### To do
Write out again, exactly, the lines below starting at the one with "tt in range(NT)])" and ending at the one with "AHEAD - 1, [d])".

Given records: Begin

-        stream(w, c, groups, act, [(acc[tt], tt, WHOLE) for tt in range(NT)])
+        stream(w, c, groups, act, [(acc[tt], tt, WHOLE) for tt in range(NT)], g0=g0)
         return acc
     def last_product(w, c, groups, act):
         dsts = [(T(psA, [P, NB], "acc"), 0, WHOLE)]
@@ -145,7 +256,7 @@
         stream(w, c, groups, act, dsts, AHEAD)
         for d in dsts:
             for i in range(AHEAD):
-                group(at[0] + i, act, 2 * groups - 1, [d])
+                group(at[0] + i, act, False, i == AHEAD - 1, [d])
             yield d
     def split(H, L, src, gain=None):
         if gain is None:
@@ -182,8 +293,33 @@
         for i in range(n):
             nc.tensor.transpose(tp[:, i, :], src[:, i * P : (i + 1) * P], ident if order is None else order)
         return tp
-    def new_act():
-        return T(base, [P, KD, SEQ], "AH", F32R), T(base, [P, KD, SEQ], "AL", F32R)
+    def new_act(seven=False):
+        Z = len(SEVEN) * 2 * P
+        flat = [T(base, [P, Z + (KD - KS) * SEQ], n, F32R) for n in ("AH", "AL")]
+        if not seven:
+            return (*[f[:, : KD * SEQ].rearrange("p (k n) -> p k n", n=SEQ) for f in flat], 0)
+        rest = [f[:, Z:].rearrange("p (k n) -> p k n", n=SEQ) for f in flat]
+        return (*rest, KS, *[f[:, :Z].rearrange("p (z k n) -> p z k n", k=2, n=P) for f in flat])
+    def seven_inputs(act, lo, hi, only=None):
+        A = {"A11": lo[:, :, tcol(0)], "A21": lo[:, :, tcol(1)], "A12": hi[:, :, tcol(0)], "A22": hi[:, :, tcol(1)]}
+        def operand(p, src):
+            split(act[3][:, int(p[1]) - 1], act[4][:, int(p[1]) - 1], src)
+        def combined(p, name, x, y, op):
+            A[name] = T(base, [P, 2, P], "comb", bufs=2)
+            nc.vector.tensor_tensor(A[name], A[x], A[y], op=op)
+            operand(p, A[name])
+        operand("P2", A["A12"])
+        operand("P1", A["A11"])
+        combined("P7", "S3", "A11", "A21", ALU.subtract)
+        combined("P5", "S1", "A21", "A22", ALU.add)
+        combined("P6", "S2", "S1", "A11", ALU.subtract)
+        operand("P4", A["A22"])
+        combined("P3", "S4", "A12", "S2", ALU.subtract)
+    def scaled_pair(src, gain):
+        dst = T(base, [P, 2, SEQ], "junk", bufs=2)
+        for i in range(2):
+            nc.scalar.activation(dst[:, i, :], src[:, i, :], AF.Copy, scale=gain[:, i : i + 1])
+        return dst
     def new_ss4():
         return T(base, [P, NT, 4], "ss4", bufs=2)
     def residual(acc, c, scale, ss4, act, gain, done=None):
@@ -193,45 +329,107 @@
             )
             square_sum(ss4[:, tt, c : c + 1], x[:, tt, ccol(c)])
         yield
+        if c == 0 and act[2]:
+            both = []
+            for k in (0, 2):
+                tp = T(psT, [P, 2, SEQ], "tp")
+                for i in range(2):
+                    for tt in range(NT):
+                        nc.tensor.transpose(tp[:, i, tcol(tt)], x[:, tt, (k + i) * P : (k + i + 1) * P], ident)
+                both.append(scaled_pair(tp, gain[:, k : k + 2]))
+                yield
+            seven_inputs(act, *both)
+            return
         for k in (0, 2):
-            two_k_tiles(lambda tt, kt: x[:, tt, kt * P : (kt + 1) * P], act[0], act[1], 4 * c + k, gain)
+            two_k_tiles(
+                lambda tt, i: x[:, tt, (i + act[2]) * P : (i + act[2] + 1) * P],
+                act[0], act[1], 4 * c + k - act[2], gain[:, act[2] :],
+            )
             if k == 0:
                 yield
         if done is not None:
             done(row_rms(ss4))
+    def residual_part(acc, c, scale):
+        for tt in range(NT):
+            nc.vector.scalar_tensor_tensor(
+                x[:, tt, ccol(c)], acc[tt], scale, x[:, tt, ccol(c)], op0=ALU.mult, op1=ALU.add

Given records: End
Given records: Begin

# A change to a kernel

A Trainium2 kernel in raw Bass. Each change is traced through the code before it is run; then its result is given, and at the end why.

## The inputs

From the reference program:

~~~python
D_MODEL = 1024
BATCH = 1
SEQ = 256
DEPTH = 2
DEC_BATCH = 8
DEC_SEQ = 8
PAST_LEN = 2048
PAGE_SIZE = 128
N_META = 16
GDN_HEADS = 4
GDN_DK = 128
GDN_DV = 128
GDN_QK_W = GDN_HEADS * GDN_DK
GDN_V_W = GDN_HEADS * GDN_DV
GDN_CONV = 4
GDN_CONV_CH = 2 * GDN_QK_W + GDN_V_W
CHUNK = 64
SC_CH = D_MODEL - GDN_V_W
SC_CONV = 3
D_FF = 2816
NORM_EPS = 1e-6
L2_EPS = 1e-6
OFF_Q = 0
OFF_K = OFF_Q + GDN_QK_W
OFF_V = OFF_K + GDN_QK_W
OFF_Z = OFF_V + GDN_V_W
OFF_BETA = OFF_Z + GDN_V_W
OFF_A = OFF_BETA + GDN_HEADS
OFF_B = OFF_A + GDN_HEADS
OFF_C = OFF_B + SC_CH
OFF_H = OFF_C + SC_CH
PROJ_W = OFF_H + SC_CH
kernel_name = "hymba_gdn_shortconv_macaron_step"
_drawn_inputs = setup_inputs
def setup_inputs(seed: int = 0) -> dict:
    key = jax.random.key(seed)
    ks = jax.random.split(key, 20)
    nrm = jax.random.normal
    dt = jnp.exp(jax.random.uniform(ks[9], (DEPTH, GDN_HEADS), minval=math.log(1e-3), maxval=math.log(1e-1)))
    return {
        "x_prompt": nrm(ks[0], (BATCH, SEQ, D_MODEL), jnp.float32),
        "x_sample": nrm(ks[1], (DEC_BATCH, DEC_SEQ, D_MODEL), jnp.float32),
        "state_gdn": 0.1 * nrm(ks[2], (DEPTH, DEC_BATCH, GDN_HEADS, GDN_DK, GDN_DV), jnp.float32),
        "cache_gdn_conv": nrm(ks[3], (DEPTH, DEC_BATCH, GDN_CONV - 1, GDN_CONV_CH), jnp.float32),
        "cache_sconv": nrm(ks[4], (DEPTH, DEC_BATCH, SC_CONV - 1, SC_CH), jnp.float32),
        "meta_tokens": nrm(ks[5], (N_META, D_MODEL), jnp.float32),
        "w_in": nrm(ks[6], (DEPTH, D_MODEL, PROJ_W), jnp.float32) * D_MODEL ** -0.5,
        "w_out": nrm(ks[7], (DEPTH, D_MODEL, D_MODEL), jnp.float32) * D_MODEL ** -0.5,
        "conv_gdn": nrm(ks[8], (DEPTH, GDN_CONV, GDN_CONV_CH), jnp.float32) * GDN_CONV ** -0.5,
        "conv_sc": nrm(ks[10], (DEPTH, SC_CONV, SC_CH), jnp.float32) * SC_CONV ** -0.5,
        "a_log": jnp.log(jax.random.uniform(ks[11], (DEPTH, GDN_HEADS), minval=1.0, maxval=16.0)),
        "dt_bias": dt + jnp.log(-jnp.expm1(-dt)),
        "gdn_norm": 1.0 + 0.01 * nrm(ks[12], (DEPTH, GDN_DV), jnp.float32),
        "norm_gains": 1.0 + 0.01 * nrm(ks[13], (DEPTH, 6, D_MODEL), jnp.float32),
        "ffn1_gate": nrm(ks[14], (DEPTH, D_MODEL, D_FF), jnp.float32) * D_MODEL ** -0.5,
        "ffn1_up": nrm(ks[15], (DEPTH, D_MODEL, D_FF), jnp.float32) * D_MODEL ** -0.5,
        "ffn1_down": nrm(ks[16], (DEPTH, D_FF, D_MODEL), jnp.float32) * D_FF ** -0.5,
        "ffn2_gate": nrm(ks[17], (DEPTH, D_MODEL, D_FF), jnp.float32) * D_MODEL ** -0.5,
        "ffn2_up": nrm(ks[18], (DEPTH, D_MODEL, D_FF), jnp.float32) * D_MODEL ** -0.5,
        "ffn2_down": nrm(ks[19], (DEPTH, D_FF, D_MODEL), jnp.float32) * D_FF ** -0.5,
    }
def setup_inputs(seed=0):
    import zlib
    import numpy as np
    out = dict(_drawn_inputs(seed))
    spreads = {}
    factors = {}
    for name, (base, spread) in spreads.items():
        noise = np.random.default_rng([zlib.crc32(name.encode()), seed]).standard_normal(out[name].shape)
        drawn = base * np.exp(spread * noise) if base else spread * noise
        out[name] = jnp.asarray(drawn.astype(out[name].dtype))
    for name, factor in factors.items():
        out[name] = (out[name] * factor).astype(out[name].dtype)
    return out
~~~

Given records: End

### Your solution
-        stream(w, c, groups, act, [(acc[tt], tt, WHOLE) for tt in range(NT)])
+        stream(w, c, groups, act, [(acc[tt], tt, WHOLE) for tt in range(NT)], g0=g0)
         return acc
     def last_product(w, c, groups, act):
         dsts = [(T(psA, [P, NB], "acc"), 0, WHOLE)]
@@ -145,7 +256,7 @@
         stream(w, c, groups, act, dsts, AHEAD)
         for d in dsts:
             for i in range(AHEAD):
-                group(at[0] + i, act, 2 * groups - 1, [d])
+                group(at[0] + i, act, False, i == AHEAD - 1, [d])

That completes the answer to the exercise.